==== INFORMATION GIVEN ====

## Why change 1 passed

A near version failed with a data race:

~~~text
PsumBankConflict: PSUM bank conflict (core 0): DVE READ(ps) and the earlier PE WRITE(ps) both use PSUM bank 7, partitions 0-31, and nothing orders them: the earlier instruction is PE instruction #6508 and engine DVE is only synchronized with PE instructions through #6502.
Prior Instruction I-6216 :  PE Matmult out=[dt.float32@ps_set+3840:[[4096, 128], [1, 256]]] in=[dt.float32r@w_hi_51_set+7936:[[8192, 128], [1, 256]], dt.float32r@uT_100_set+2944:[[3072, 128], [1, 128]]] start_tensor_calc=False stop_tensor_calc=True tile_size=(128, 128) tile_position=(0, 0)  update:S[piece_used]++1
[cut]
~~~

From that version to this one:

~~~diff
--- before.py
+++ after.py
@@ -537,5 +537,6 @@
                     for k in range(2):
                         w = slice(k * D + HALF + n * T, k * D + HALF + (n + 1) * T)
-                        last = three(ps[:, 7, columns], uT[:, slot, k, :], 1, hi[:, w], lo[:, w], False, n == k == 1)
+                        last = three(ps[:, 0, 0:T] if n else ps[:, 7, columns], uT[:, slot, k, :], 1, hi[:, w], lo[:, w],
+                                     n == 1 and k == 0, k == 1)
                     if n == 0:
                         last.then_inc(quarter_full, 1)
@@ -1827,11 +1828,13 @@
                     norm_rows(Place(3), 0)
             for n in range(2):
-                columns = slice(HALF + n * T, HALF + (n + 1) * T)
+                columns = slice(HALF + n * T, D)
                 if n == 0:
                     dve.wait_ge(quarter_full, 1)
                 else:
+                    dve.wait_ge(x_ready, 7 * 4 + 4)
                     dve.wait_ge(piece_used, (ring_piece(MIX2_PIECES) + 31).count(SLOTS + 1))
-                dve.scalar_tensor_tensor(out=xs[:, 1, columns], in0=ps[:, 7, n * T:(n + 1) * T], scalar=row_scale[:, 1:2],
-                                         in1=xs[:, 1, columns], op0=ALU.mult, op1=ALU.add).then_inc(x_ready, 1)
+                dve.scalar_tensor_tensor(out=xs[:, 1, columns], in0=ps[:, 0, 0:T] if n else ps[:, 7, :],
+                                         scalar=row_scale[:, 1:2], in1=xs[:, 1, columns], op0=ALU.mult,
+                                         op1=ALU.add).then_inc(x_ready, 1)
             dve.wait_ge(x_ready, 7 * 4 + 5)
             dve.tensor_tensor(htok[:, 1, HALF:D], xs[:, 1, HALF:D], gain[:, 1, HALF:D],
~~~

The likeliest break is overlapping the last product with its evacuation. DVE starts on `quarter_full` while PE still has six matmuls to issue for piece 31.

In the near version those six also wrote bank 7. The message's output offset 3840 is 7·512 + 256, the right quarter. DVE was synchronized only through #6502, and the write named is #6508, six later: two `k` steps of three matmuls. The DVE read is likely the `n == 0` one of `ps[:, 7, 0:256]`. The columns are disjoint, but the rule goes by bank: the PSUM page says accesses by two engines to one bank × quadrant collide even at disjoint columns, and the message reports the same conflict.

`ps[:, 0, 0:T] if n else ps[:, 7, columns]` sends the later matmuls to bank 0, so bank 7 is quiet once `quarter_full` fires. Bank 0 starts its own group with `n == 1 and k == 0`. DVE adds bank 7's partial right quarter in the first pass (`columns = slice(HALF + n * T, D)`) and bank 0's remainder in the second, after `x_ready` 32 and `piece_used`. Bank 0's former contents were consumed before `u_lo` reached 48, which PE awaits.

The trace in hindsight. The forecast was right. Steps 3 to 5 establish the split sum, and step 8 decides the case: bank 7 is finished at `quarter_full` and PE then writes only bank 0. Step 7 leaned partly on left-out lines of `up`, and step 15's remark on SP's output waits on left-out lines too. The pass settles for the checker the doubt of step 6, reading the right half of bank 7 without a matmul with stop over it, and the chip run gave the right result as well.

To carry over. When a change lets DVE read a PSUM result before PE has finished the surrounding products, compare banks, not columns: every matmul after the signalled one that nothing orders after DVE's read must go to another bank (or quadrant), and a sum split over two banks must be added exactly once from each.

====

WHAT IS EXPECTED =
Out of the data above, set down the lines from the one with "w = slice(k" to the one with "False, n == k == 1)", both included, exactly as written and with no additions.

SOLUTION TO THE EXERCISE =
                         w = slice(k * D + HALF + n * T, k * D + HALF + (n + 1) * T)
-                        last = three(ps[:, 7, columns], uT[:, slot, k, :], 1, hi[:, w], lo[:, w], False, n == k == 1)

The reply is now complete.